*ASSIGNED TASK*
Below is a listing. Set down exactly the lines from the one containing "(i - 1) * KD + k" through the one containing "s = n % RING", both ends included, and leave out the rest.

[[ PROVIDED MATERIAL open ]]

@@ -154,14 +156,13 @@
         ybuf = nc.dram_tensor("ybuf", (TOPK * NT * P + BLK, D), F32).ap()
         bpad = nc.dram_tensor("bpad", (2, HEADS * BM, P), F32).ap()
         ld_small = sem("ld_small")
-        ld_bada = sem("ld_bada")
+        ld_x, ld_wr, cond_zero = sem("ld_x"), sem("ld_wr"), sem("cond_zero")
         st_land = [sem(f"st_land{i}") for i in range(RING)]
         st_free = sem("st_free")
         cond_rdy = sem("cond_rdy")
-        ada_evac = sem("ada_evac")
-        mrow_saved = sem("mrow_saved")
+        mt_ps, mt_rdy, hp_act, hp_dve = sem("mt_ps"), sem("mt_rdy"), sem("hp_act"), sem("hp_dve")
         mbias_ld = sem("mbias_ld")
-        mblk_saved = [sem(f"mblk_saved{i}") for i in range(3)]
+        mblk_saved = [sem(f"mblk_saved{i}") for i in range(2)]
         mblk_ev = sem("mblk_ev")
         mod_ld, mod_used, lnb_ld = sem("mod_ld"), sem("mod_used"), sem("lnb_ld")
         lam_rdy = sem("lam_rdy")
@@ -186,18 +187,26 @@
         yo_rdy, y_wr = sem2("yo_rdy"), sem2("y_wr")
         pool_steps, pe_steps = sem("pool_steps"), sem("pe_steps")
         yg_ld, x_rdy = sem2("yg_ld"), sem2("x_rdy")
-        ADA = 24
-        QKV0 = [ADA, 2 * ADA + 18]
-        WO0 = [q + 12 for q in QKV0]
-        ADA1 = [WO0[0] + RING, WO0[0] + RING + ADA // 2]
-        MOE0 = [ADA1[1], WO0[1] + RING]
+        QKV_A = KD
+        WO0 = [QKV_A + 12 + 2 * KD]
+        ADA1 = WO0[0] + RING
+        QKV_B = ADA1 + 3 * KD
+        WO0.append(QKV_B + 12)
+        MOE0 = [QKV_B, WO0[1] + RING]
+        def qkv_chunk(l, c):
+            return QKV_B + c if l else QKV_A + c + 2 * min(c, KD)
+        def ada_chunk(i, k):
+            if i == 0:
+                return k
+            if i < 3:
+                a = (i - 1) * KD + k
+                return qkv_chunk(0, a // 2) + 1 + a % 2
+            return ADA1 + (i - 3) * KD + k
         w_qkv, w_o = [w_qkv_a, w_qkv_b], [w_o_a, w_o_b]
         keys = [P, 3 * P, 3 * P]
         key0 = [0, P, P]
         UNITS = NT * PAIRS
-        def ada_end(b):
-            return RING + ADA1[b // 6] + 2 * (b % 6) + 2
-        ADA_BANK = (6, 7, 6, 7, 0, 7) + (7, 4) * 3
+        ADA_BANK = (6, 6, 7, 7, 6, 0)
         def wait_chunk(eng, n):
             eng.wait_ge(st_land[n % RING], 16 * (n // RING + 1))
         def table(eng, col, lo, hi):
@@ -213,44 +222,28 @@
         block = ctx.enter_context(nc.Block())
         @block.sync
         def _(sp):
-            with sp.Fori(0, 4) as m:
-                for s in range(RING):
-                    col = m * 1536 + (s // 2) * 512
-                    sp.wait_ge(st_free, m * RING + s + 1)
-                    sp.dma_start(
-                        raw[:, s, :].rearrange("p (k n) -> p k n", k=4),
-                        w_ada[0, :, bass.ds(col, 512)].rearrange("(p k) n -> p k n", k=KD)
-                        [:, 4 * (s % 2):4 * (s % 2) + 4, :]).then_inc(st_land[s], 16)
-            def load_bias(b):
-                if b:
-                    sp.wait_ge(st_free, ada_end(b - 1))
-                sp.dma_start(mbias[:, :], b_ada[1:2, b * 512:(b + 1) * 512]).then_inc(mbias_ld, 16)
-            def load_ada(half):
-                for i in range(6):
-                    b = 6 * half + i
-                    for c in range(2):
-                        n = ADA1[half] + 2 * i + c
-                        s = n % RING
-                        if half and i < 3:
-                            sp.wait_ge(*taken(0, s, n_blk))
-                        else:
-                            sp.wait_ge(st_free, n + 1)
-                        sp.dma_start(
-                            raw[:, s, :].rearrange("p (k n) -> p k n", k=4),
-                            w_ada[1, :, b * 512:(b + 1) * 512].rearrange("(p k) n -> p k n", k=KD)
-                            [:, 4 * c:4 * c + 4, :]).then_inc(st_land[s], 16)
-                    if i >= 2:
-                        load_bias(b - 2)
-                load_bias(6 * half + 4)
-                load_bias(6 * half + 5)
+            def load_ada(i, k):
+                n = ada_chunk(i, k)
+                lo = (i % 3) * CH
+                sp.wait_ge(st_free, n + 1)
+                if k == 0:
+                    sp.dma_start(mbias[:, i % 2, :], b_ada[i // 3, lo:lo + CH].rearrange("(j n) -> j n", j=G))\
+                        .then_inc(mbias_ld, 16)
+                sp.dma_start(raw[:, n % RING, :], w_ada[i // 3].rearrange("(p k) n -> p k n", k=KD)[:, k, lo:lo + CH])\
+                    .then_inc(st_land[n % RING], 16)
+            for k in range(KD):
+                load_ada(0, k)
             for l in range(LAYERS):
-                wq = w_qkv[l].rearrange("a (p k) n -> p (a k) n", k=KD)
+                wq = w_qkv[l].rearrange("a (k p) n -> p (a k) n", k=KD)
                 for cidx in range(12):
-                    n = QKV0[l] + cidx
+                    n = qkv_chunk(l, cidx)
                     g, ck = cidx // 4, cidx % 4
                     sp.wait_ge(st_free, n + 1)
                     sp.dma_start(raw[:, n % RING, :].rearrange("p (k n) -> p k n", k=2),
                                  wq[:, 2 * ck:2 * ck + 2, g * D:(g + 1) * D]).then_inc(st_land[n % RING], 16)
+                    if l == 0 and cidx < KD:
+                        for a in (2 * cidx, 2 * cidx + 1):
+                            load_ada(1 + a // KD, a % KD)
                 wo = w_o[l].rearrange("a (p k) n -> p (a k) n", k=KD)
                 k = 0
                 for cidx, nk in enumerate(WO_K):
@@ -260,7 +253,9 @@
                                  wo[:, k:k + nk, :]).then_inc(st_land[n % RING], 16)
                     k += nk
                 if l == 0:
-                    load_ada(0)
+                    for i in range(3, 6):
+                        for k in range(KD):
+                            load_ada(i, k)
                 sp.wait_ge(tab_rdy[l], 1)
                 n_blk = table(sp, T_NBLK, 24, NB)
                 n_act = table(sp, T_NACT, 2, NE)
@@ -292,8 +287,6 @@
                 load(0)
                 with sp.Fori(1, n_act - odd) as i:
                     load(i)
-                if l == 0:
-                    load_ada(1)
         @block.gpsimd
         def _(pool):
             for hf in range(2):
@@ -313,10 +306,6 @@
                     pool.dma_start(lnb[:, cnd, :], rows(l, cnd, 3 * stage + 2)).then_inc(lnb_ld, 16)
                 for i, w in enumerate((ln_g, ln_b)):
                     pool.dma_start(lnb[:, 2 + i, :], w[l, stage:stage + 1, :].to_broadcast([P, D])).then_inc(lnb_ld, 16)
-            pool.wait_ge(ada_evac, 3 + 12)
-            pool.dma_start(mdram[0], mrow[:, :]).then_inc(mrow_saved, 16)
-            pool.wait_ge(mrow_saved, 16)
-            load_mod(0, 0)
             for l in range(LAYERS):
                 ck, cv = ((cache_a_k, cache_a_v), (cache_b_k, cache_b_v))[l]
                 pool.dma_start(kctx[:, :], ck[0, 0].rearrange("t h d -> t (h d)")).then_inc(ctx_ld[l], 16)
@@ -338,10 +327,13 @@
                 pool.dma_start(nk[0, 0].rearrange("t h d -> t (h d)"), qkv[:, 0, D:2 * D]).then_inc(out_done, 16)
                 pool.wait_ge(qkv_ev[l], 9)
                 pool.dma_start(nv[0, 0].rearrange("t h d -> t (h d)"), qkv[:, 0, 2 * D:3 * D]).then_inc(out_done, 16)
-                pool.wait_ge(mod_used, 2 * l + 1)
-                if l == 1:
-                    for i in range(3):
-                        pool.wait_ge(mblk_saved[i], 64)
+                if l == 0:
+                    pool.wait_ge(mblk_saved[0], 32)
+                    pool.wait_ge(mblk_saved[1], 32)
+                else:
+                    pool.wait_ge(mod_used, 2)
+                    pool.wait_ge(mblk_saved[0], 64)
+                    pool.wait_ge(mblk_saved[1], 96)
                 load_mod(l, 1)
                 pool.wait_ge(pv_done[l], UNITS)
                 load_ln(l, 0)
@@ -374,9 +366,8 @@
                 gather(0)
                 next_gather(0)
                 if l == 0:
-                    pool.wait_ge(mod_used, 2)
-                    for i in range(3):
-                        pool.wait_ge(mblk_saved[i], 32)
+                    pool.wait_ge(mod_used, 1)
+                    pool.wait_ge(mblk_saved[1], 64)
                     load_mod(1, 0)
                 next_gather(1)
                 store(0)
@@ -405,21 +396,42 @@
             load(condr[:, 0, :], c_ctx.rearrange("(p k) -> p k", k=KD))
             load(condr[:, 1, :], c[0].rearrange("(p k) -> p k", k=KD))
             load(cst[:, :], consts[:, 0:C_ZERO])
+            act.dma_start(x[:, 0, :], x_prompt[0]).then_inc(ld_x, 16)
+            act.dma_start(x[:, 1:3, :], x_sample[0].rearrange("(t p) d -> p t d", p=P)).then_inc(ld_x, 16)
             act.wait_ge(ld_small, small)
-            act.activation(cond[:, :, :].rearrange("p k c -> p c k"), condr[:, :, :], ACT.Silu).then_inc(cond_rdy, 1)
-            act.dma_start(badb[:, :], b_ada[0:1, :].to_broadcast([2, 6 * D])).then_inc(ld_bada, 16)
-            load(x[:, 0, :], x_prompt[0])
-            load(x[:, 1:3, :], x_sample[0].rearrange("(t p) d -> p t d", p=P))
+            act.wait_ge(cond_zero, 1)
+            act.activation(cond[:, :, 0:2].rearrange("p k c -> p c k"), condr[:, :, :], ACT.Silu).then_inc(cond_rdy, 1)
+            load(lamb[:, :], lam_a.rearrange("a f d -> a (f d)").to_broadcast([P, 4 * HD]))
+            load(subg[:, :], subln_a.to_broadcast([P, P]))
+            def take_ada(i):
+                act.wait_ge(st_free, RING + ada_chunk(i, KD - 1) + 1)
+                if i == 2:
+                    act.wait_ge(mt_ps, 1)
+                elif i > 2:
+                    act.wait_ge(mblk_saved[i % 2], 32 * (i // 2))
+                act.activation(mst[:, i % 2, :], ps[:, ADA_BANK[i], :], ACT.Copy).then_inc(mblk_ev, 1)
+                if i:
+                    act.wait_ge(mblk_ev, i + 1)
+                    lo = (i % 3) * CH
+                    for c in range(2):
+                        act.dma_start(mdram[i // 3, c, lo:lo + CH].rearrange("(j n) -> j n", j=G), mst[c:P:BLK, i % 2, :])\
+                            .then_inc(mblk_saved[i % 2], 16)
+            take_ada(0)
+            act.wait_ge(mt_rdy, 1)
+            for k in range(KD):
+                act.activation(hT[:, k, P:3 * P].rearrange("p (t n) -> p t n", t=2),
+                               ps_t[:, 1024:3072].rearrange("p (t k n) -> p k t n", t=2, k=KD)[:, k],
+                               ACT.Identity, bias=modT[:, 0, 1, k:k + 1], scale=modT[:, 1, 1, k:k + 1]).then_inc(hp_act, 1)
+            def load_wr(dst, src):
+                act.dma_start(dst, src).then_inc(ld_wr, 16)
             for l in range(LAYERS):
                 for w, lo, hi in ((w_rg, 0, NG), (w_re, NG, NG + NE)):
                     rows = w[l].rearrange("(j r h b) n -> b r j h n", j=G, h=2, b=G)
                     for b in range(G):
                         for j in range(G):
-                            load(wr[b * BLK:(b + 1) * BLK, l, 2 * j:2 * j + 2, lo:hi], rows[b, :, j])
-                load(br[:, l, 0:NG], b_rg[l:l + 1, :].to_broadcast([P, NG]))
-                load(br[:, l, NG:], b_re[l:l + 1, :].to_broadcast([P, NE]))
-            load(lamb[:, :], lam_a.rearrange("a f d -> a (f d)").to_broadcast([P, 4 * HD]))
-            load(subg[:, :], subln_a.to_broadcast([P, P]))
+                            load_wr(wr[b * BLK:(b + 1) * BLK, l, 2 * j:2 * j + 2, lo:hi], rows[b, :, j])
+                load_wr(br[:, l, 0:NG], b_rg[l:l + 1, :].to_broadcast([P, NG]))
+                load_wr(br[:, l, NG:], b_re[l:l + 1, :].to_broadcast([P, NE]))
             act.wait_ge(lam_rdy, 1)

[[ PROVIDED MATERIAL closed ]]
[[ PROVIDED MATERIAL open ]]

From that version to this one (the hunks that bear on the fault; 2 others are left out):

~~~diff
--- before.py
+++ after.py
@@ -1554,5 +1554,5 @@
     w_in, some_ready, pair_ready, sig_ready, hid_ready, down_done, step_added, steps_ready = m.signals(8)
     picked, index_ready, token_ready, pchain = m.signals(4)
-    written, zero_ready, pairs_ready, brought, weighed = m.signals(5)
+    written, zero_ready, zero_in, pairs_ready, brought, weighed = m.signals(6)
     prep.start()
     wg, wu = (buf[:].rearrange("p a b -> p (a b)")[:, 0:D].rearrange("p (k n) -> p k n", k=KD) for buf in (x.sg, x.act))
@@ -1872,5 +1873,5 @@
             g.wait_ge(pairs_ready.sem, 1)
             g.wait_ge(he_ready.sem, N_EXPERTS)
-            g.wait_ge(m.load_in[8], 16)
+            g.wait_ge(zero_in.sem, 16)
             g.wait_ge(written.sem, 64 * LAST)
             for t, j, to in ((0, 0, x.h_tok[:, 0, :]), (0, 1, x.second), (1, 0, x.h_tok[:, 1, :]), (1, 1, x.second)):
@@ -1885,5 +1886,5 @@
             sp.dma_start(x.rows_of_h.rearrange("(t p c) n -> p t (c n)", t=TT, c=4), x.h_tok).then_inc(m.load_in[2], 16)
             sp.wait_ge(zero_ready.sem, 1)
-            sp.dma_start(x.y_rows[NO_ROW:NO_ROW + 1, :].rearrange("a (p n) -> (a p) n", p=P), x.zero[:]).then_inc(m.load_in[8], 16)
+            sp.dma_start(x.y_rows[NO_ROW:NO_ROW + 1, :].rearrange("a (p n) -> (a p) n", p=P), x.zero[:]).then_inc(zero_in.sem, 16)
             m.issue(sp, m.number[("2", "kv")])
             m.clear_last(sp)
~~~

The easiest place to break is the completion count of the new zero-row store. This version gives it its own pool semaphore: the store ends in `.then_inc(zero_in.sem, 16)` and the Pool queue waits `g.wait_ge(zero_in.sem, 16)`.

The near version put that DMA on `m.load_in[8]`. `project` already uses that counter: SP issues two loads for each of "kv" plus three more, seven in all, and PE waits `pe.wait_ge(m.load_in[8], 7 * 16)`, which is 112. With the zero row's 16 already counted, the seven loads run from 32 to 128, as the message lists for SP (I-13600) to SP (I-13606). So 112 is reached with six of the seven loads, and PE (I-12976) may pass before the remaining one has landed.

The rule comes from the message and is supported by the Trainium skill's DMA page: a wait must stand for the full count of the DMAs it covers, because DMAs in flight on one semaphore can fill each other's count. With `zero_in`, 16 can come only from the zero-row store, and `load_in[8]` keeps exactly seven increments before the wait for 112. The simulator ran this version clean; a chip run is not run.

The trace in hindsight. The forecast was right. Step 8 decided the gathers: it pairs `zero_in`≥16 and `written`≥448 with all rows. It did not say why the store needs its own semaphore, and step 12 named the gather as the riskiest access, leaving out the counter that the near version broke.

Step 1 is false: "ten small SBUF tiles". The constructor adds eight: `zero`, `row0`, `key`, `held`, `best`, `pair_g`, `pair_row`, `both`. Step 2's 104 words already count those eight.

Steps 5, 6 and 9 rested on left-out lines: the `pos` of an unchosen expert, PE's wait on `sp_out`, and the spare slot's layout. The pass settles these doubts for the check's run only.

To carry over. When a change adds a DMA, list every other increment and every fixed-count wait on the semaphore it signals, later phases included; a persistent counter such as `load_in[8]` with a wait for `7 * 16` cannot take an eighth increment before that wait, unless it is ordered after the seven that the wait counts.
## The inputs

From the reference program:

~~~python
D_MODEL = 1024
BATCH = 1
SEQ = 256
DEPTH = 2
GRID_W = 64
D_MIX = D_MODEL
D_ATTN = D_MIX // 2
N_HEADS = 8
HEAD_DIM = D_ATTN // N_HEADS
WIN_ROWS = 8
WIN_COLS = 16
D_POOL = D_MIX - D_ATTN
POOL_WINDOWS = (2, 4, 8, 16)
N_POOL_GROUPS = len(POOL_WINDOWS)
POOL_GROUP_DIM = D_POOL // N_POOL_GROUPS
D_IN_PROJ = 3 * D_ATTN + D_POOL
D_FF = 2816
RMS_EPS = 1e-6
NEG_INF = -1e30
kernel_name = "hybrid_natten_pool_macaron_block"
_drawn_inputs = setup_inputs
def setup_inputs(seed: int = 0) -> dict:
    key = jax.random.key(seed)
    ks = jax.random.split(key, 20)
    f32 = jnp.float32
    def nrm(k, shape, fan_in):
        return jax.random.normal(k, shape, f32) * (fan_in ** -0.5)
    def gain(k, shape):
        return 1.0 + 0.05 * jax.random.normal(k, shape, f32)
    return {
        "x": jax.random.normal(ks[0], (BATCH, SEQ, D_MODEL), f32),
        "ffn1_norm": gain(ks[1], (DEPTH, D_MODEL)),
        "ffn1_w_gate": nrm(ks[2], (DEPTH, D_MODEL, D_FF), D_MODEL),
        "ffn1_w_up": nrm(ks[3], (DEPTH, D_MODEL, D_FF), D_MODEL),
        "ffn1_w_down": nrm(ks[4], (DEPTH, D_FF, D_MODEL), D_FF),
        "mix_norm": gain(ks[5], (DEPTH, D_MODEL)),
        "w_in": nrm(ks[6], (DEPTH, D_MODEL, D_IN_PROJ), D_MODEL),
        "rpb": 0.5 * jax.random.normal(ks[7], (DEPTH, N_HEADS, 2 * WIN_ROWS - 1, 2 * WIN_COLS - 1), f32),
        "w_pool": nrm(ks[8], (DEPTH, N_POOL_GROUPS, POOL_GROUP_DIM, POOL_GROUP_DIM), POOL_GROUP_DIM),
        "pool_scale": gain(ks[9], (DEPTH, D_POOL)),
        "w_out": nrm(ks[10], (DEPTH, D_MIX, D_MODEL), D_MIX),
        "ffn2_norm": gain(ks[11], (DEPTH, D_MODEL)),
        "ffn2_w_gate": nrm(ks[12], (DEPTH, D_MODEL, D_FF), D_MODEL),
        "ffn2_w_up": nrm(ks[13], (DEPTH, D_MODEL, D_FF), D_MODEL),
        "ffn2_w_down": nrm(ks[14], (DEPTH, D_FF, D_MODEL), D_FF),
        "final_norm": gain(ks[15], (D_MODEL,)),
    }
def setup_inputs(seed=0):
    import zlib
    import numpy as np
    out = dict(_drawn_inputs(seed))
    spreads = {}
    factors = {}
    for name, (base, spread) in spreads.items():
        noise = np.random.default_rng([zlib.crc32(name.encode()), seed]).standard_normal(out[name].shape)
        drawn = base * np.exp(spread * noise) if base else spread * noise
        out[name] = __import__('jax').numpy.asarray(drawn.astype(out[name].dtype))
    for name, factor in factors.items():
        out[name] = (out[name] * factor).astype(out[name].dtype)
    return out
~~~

[[ PROVIDED MATERIAL closed ]]

*ANSWER*
+                a = (i - 1) * KD + k
+                return qkv_chunk(0, a // 2) + 1 + a % 2
+            return ADA1 + (i - 3) * KD + k
         w_qkv, w_o = [w_qkv_a, w_qkv_b], [w_o_a, w_o_b]
         keys = [P, 3 * P, 3 * P]
         key0 = [0, P, P]
         UNITS = NT * PAIRS
-        def ada_end(b):
-            return RING + ADA1[b // 6] + 2 * (b % 6) + 2
-        ADA_BANK = (6, 7, 6, 7, 0, 7) + (7, 4) * 3
+        ADA_BANK = (6, 6, 7, 7, 6, 0)
         def wait_chunk(eng, n):
             eng.wait_ge(st_land[n % RING], 16 * (n // RING + 1))
         def table(eng, col, lo, hi):
@@ -213,44 +222,28 @@
         block = ctx.enter_context(nc.Block())
         @block.sync
         def _(sp):
-            with sp.Fori(0, 4) as m:
-                for s in range(RING):
-                    col = m * 1536 + (s // 2) * 512
-                    sp.wait_ge(st_free, m * RING + s + 1)
-                    sp.dma_start(
-                        raw[:, s, :].rearrange("p (k n) -> p k n", k=4),
-                        w_ada[0, :, bass.ds(col, 512)].rearrange("(p k) n -> p k n", k=KD)
-                        [:, 4 * (s % 2):4 * (s % 2) + 4, :]).then_inc(st_land[s], 16)
-            def load_bias(b):
-                if b:
-                    sp.wait_ge(st_free, ada_end(b - 1))
-                sp.dma_start(mbias[:, :], b_ada[1:2, b * 512:(b + 1) * 512]).then_inc(mbias_ld, 16)
-            def load_ada(half):
-                for i in range(6):
-                    b = 6 * half + i
-                    for c in range(2):
-                        n = ADA1[half] + 2 * i + c
-                        s = n % RING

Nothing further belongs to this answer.